● Task details: Please reproduce the following records exactly, with nothing omitted.

Saved entries:
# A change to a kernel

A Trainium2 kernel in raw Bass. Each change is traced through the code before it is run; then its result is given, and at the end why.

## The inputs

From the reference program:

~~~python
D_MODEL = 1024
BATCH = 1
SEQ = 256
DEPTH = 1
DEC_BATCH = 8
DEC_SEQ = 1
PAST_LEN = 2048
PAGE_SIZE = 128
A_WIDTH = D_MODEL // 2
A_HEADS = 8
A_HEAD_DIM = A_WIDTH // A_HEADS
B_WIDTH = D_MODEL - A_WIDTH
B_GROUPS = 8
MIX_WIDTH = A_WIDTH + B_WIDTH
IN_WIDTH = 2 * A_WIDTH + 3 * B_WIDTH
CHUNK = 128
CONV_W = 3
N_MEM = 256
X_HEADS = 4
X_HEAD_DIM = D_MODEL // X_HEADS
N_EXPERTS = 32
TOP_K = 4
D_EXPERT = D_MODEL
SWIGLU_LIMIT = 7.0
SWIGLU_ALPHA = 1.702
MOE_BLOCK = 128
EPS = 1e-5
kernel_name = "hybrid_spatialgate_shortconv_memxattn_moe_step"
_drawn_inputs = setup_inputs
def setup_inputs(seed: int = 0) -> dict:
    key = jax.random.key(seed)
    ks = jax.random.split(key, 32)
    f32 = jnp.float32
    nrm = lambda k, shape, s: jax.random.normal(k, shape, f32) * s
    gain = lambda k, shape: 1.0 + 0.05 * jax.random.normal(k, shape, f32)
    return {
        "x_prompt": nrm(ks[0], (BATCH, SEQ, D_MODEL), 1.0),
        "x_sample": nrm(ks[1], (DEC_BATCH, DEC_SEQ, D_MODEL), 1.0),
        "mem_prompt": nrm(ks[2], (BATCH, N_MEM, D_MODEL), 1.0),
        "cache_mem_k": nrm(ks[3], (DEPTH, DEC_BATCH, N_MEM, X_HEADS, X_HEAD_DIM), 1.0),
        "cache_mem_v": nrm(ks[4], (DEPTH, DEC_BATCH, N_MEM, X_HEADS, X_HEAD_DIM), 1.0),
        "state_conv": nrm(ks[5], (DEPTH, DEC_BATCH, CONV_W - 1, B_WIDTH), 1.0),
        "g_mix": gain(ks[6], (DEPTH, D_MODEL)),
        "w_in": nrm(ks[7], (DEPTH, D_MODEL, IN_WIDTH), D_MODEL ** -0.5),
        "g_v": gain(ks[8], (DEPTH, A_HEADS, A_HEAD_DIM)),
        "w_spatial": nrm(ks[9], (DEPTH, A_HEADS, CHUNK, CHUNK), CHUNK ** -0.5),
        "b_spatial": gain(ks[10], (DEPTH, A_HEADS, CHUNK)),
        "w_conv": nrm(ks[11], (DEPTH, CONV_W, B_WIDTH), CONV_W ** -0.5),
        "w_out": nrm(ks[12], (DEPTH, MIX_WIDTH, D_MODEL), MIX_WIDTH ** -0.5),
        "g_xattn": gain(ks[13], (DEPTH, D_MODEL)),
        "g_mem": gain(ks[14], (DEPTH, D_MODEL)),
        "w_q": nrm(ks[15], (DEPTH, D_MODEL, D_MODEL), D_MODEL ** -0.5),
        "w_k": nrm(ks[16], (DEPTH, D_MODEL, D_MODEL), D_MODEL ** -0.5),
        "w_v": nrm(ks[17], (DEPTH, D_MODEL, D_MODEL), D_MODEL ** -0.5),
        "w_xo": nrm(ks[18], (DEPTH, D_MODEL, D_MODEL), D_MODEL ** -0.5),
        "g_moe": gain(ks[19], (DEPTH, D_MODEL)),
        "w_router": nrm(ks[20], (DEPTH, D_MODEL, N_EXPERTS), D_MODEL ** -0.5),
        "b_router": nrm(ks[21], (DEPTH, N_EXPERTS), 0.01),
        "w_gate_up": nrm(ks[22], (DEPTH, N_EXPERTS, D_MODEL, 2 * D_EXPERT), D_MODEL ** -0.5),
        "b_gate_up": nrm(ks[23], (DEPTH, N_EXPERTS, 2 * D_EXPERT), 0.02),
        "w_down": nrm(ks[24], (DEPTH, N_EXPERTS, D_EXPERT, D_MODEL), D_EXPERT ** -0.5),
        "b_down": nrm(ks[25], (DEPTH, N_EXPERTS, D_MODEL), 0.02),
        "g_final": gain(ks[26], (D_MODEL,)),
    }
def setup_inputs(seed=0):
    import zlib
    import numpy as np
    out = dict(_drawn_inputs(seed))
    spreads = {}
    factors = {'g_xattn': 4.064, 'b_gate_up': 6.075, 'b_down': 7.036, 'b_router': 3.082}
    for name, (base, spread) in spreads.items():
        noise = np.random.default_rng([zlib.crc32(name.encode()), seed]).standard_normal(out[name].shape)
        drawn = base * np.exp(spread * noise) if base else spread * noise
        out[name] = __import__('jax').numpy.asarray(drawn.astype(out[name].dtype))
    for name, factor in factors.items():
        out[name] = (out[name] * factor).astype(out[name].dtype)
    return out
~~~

● Solution below:
# A change to a kernel

A Trainium2 kernel in raw Bass. Each change is traced through the code before it is run; then its result is given, and at the end why.

## The inputs

From the reference program:

~~~python
D_MODEL = 1024
BATCH = 1
SEQ = 256
DEPTH = 1
DEC_BATCH = 8
DEC_SEQ = 1
PAST_LEN = 2048
PAGE_SIZE = 128
A_WIDTH = D_MODEL // 2
A_HEADS = 8
A_HEAD_DIM = A_WIDTH // A_HEADS
B_WIDTH = D_MODEL - A_WIDTH
B_GROUPS = 8
MIX_WIDTH = A_WIDTH + B_WIDTH
IN_WIDTH = 2 * A_WIDTH + 3 * B_WIDTH
CHUNK = 128
CONV_W = 3
N_MEM = 256
X_HEADS = 4
X_HEAD_DIM = D_MODEL // X_HEADS
N_EXPERTS = 32
TOP_K = 4
D_EXPERT = D_MODEL
SWIGLU_LIMIT = 7.0
SWIGLU_ALPHA = 1.702
MOE_BLOCK = 128
EPS = 1e-5
kernel_name = "hybrid_spatialgate_shortconv_memxattn_moe_step"
_drawn_inputs = setup_inputs
def setup_inputs(seed: int = 0) -> dict:
    key = jax.random.key(seed)
    ks = jax.random.split(key, 32)
    f32 = jnp.float32
    nrm = lambda k, shape, s: jax.random.normal(k, shape, f32) * s
    gain = lambda k, shape: 1.0 + 0.05 * jax.random.normal(k, shape, f32)
    return {
        "x_prompt": nrm(ks[0], (BATCH, SEQ, D_MODEL), 1.0),
        "x_sample": nrm(ks[1], (DEC_BATCH, DEC_SEQ, D_MODEL), 1.0),
        "mem_prompt": nrm(ks[2], (BATCH, N_MEM, D_MODEL), 1.0),
        "cache_mem_k": nrm(ks[3], (DEPTH, DEC_BATCH, N_MEM, X_HEADS, X_HEAD_DIM), 1.0),
        "cache_mem_v": nrm(ks[4], (DEPTH, DEC_BATCH, N_MEM, X_HEADS, X_HEAD_DIM), 1.0),
        "state_conv": nrm(ks[5], (DEPTH, DEC_BATCH, CONV_W - 1, B_WIDTH), 1.0),
        "g_mix": gain(ks[6], (DEPTH, D_MODEL)),
        "w_in": nrm(ks[7], (DEPTH, D_MODEL, IN_WIDTH), D_MODEL ** -0.5),
        "g_v": gain(ks[8], (DEPTH, A_HEADS, A_HEAD_DIM)),
        "w_spatial": nrm(ks[9], (DEPTH, A_HEADS, CHUNK, CHUNK), CHUNK ** -0.5),
        "b_spatial": gain(ks[10], (DEPTH, A_HEADS, CHUNK)),
        "w_conv": nrm(ks[11], (DEPTH, CONV_W, B_WIDTH), CONV_W ** -0.5),
        "w_out": nrm(ks[12], (DEPTH, MIX_WIDTH, D_MODEL), MIX_WIDTH ** -0.5),
        "g_xattn": gain(ks[13], (DEPTH, D_MODEL)),
        "g_mem": gain(ks[14], (DEPTH, D_MODEL)),
        "w_q": nrm(ks[15], (DEPTH, D_MODEL, D_MODEL), D_MODEL ** -0.5),
        "w_k": nrm(ks[16], (DEPTH, D_MODEL, D_MODEL), D_MODEL ** -0.5),
        "w_v": nrm(ks[17], (DEPTH, D_MODEL, D_MODEL), D_MODEL ** -0.5),
        "w_xo": nrm(ks[18], (DEPTH, D_MODEL, D_MODEL), D_MODEL ** -0.5),
        "g_moe": gain(ks[19], (DEPTH, D_MODEL)),
        "w_router": nrm(ks[20], (DEPTH, D_MODEL, N_EXPERTS), D_MODEL ** -0.5),
        "b_router": nrm(ks[21], (DEPTH, N_EXPERTS), 0.01),
        "w_gate_up": nrm(ks[22], (DEPTH, N_EXPERTS, D_MODEL, 2 * D_EXPERT), D_MODEL ** -0.5),
        "b_gate_up": nrm(ks[23], (DEPTH, N_EXPERTS, 2 * D_EXPERT), 0.02),
        "w_down": nrm(ks[24], (DEPTH, N_EXPERTS, D_EXPERT, D_MODEL), D_EXPERT ** -0.5),
        "b_down": nrm(ks[25], (DEPTH, N_EXPERTS, D_MODEL), 0.02),
        "g_final": gain(ks[26], (D_MODEL,)),
    }
def setup_inputs(seed=0):
    import zlib
    import numpy as np
    out = dict(_drawn_inputs(seed))
    spreads = {}
    factors = {'g_xattn': 4.064, 'b_gate_up': 6.075, 'b_down': 7.036, 'b_router': 3.082}
    for name, (base, spread) in spreads.items():
        noise = np.random.default_rng([zlib.crc32(name.encode()), seed]).standard_normal(out[name].shape)
        drawn = base * np.exp(spread * noise) if base else spread * noise
        out[name] = __import__('jax').numpy.asarray(drawn.astype(out[name].dtype))
    for name, factor in factors.items():
        out[name] = (out[name] * factor).astype(out[name].dtype)
    return out
~~~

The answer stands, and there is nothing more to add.